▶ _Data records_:
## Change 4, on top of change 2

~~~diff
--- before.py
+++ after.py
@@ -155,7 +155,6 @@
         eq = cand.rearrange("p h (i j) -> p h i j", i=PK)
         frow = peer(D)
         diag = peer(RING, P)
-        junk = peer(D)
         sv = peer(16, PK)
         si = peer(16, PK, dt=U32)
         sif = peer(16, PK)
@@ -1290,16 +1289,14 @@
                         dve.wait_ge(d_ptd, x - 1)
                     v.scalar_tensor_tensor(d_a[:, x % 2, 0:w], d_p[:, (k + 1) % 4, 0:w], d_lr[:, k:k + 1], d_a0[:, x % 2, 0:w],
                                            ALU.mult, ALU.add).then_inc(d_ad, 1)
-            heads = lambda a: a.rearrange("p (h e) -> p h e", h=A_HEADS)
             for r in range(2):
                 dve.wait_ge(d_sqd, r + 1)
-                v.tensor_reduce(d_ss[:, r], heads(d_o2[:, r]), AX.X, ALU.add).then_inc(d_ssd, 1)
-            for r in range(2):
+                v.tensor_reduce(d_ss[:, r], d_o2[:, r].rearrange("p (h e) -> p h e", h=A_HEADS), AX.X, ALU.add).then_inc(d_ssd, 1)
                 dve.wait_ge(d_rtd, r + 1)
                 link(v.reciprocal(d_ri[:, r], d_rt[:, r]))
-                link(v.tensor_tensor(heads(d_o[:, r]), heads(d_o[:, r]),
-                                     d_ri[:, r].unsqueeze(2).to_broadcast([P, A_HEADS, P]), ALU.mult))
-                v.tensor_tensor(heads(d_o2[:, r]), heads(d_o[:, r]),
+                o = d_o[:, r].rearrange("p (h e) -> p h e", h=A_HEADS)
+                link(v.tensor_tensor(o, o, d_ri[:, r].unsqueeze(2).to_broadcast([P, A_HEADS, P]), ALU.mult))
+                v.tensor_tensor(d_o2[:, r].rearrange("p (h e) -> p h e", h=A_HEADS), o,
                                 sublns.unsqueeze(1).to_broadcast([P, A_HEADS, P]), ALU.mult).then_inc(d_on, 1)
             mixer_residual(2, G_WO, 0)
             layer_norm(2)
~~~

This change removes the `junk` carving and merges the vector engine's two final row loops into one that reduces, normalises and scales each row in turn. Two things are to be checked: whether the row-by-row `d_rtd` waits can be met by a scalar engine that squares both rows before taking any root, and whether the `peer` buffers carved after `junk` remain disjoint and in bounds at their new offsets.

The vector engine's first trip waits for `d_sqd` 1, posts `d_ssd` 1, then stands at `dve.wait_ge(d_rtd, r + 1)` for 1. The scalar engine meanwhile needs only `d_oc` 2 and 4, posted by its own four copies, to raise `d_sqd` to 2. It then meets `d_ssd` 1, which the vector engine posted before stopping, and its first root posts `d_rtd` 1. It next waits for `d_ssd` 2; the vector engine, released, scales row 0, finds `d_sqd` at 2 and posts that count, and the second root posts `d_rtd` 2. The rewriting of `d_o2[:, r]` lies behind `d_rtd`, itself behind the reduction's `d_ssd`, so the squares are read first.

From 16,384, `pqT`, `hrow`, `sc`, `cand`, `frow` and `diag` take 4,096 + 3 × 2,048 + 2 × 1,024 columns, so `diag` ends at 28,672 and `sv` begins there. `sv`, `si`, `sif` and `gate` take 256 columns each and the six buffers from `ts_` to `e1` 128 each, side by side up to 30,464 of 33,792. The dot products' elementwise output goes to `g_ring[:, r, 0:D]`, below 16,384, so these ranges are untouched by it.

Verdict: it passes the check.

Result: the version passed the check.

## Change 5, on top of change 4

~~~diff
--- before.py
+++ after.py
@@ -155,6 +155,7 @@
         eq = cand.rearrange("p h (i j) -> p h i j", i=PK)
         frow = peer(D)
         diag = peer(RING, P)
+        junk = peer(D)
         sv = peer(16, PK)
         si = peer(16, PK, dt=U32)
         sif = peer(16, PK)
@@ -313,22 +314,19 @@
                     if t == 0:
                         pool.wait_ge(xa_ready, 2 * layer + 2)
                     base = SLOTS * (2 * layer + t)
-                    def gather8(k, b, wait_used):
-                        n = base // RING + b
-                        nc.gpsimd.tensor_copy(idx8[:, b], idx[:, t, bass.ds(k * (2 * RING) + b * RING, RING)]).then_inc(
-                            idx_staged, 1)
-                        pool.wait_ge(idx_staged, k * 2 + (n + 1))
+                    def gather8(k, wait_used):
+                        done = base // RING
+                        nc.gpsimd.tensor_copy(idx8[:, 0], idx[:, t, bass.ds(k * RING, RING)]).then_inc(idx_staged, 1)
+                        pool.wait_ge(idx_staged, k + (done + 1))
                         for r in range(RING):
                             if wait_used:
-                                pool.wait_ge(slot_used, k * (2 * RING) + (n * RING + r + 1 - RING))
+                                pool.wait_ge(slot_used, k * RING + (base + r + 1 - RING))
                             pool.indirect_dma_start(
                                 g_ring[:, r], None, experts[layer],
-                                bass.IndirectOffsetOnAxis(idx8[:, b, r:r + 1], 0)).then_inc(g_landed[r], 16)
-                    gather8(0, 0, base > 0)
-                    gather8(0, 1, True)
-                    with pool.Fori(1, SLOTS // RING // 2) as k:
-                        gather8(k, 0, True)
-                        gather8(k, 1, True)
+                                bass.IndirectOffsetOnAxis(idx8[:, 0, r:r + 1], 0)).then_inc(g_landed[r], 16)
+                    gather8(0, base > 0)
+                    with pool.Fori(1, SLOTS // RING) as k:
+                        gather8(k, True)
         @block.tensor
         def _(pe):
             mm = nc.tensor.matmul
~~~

▶ _YOUR ASSIGNMENT_:
In the records above, find each line that mentions the string "engine", then copy it.

▶ _TASK SOLUTION_:
This change removes the `junk` carving and merges the vector engine's two final row loops into one that reduces, normalises and scales each row in turn. Two things are to be checked: whether the row-by-row `d_rtd` waits can be met by a scalar engine that squares both rows before taking any root, and whether the `peer` buffers carved after `junk` remain disjoint and in bounds at their new offsets.
The vector engine's first trip waits for `d_sqd` 1, posts `d_ssd` 1, then stands at `dve.wait_ge(d_rtd, r + 1)` for 1. The scalar engine meanwhile needs only `d_oc` 2 and 4, posted by its own four copies, to raise `d_sqd` to 2. It then meets `d_ssd` 1, which the vector engine posted before stopping, and its first root posts `d_rtd` 1. It next waits for `d_ssd` 2; the vector engine, released, scales row 0, finds `d_sqd` at 2 and posts that count, and the second root posts `d_rtd` 2. The rewriting of `d_o2[:, r]` lies behind `d_rtd`, itself behind the reduction's `d_ssd`, so the squares are read first.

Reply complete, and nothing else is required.